YOUR GOAL: All lines from the opening of the data to the line containing "### What does the change do?" must be returned unchanged, and only those lines.

DATA EXTRACTS:
- - -
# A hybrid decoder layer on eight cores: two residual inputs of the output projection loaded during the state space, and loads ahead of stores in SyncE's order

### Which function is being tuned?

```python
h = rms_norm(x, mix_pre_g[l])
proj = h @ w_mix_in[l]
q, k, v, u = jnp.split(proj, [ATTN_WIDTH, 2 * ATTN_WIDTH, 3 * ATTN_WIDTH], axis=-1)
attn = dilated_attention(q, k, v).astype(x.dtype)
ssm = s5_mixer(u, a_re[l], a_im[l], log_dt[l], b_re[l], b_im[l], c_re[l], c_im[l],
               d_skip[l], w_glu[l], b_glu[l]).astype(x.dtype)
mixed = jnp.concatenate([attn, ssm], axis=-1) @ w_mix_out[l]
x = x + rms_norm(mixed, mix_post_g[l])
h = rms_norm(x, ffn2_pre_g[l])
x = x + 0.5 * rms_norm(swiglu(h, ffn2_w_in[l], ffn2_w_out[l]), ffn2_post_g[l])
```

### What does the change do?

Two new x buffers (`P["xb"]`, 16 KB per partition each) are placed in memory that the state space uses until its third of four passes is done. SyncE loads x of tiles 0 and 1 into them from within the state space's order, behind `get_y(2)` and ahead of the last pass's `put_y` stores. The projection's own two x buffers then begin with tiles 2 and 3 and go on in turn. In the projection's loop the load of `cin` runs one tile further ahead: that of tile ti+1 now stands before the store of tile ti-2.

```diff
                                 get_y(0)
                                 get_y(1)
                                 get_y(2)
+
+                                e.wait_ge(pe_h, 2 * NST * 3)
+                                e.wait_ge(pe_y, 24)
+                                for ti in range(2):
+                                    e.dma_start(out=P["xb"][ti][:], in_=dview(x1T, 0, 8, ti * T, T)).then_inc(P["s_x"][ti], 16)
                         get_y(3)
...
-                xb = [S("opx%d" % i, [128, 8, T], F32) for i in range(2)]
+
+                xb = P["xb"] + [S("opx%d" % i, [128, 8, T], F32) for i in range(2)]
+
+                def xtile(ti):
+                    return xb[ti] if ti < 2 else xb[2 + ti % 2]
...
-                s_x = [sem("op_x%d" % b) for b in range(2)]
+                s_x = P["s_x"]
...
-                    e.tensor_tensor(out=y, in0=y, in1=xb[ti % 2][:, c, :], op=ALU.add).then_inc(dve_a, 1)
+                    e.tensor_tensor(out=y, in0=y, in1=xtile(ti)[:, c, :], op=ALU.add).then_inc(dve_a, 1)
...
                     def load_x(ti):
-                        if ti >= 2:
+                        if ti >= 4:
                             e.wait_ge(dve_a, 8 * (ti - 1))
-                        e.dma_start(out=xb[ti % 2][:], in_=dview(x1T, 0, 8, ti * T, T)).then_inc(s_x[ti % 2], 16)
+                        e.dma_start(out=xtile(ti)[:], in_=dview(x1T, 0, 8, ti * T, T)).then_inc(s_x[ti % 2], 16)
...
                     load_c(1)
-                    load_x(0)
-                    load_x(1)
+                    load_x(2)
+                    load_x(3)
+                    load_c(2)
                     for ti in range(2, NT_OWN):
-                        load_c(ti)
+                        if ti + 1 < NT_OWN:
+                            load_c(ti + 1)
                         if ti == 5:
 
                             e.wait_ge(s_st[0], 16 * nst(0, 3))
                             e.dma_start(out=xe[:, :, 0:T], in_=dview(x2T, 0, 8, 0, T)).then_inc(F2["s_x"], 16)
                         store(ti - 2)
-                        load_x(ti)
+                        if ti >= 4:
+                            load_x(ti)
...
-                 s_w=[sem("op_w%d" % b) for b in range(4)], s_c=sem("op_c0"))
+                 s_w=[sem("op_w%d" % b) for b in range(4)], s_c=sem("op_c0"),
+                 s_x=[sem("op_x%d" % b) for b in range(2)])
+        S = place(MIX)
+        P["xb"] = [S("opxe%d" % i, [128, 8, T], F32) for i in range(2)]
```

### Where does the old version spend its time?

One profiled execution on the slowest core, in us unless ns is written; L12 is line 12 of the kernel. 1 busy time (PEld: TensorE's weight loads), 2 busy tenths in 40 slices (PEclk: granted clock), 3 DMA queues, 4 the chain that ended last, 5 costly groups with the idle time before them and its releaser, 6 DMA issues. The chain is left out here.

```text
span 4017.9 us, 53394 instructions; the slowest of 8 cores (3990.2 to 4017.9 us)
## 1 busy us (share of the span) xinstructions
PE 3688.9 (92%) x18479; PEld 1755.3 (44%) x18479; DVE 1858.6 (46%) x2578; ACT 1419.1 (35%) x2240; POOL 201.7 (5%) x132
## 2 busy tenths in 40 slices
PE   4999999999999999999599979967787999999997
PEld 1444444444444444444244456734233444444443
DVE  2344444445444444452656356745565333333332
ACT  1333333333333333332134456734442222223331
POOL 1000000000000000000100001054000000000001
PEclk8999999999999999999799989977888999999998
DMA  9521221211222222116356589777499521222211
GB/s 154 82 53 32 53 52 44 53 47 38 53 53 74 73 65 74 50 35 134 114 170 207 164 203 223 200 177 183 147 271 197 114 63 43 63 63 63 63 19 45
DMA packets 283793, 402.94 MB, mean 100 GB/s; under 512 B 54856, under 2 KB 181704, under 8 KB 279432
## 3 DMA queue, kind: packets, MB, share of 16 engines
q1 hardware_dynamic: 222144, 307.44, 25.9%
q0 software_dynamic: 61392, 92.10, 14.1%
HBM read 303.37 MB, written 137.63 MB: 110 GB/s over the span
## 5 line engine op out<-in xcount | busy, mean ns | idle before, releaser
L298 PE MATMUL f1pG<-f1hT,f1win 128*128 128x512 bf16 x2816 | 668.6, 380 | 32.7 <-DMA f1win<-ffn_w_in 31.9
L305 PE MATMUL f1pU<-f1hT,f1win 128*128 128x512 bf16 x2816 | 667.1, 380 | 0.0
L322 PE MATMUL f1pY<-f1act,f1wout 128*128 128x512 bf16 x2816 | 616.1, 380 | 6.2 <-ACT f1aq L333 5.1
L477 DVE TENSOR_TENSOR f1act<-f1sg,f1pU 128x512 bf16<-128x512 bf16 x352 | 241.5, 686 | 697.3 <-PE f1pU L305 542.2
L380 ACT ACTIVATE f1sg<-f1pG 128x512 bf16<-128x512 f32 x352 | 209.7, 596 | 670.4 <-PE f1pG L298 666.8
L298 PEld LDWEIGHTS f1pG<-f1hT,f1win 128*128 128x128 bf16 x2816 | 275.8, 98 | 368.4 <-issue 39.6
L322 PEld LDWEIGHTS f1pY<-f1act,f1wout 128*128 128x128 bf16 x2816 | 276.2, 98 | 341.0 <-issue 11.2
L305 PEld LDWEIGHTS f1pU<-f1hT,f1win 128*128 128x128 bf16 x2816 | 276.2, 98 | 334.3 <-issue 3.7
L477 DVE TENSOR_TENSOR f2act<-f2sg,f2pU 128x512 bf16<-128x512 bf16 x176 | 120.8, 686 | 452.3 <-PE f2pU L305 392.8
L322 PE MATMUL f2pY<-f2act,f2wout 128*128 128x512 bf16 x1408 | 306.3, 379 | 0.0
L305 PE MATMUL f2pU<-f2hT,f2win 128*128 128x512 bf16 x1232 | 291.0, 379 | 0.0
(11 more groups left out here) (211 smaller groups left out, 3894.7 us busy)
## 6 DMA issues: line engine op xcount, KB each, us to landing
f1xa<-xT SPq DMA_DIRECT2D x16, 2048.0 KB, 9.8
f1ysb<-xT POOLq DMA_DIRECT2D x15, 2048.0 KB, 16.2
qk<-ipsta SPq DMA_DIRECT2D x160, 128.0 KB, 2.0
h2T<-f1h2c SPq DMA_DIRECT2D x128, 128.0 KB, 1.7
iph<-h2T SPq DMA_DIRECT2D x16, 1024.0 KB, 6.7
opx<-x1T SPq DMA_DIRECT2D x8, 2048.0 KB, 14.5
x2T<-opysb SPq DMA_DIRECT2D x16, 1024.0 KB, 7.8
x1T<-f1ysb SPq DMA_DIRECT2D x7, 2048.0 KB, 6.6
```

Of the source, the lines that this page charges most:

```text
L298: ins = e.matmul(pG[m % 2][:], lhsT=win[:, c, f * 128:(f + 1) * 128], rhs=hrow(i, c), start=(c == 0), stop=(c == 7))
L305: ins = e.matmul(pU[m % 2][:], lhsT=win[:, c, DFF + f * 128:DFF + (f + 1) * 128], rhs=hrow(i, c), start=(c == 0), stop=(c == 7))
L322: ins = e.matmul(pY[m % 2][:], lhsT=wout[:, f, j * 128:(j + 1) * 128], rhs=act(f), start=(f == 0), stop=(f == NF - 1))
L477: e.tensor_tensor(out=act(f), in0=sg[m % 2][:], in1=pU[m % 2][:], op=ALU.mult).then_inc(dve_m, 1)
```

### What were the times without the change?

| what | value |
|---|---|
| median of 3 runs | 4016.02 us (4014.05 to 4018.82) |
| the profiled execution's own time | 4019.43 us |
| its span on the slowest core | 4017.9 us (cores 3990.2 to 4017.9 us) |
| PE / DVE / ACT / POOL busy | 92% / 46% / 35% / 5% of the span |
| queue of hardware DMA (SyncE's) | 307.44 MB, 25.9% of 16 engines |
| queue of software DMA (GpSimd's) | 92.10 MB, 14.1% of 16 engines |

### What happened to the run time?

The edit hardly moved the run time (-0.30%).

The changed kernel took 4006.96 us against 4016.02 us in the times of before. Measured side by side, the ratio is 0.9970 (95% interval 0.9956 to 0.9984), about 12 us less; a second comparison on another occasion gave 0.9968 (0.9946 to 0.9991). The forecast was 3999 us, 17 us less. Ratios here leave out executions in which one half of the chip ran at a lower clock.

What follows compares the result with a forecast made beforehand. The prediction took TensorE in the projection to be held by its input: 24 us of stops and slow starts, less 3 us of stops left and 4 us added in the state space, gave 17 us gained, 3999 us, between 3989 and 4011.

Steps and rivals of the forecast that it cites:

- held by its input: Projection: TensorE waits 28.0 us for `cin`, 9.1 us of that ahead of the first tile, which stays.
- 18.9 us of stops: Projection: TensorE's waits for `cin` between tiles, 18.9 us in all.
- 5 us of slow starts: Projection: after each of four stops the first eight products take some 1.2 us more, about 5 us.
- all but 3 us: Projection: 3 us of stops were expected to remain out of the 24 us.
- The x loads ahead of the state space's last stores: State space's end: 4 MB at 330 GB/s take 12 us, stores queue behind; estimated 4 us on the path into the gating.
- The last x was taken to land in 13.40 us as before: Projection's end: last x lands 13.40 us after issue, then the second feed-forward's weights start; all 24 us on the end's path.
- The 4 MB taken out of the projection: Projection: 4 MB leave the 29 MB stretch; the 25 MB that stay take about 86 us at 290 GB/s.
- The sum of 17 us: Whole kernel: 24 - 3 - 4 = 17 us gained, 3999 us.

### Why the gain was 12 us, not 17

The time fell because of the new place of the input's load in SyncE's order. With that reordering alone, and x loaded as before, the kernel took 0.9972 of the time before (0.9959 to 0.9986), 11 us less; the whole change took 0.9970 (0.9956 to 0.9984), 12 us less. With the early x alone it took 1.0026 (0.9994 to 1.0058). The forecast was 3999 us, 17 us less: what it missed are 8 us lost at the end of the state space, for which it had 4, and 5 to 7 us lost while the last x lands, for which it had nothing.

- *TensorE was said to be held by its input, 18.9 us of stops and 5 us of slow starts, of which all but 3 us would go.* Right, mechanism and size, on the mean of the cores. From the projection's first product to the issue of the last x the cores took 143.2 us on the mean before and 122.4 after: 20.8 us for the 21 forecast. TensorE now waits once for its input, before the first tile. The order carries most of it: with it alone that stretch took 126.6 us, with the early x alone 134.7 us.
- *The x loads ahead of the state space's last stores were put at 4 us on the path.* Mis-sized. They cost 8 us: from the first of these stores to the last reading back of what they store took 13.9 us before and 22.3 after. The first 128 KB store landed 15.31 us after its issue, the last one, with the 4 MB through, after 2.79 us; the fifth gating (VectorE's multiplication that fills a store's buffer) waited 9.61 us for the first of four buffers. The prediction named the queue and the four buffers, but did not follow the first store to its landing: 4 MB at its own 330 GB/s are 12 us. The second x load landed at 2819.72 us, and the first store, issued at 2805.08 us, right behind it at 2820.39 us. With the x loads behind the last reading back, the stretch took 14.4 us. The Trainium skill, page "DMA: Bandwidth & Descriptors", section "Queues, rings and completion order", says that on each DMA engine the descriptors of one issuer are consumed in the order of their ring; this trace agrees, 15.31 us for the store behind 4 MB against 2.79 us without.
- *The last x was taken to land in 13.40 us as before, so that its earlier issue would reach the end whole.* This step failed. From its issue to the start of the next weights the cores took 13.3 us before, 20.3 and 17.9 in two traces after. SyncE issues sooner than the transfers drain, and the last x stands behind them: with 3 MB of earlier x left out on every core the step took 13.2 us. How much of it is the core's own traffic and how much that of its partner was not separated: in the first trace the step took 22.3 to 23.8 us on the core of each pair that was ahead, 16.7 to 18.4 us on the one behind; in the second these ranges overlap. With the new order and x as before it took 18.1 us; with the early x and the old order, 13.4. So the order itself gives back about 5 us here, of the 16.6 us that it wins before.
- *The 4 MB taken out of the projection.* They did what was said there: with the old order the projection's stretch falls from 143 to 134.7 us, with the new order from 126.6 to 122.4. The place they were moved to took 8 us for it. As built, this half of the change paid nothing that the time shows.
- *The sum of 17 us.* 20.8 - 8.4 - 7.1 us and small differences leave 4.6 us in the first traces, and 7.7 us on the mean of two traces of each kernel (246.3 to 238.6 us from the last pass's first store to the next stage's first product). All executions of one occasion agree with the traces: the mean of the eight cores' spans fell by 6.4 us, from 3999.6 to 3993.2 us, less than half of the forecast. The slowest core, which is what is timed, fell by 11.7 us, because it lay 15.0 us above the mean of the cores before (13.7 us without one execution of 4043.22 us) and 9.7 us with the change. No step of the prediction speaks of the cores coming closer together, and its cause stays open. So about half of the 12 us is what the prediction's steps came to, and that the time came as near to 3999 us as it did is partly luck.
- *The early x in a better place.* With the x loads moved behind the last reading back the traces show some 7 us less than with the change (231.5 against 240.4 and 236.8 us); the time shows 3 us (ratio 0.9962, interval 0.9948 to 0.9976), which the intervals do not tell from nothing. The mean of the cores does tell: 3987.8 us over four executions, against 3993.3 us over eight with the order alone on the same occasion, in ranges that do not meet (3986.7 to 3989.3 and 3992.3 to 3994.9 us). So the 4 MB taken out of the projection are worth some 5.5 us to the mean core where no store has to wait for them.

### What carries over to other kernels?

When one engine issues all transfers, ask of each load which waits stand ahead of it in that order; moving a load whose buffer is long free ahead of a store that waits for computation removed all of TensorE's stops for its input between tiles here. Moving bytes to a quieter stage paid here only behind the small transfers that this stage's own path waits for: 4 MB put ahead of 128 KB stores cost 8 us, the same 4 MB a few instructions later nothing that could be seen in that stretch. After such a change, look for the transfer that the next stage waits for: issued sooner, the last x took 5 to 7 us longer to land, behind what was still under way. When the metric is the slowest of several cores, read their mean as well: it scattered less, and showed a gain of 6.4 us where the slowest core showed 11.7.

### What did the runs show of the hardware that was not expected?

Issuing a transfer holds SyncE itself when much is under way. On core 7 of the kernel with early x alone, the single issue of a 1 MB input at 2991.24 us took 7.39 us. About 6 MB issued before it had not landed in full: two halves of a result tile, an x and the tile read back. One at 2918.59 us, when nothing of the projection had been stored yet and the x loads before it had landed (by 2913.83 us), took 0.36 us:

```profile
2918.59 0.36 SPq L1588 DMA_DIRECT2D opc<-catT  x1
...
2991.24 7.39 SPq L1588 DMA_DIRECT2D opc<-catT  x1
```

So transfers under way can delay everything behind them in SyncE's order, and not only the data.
- - -
WORKED SOLUTION:
# A hybrid decoder layer on eight cores: two residual inputs of the output projection loaded during the state space, and loads ahead of stores in SyncE's order

### Which function is being tuned?

```python
h = rms_norm(x, mix_pre_g[l])
proj = h @ w_mix_in[l]
q, k, v, u = jnp.split(proj, [ATTN_WIDTH, 2 * ATTN_WIDTH, 3 * ATTN_WIDTH], axis=-1)
attn = dilated_attention(q, k, v).astype(x.dtype)
ssm = s5_mixer(u, a_re[l], a_im[l], log_dt[l], b_re[l], b_im[l], c_re[l], c_im[l],
               d_skip[l], w_glu[l], b_glu[l]).astype(x.dtype)
mixed = jnp.concatenate([attn, ssm], axis=-1) @ w_mix_out[l]
x = x + rms_norm(mixed, mix_post_g[l])
h = rms_norm(x, ffn2_pre_g[l])
x = x + 0.5 * rms_norm(swiglu(h, ffn2_w_in[l], ffn2_w_out[l]), ffn2_post_g[l])
```

### What does the change do?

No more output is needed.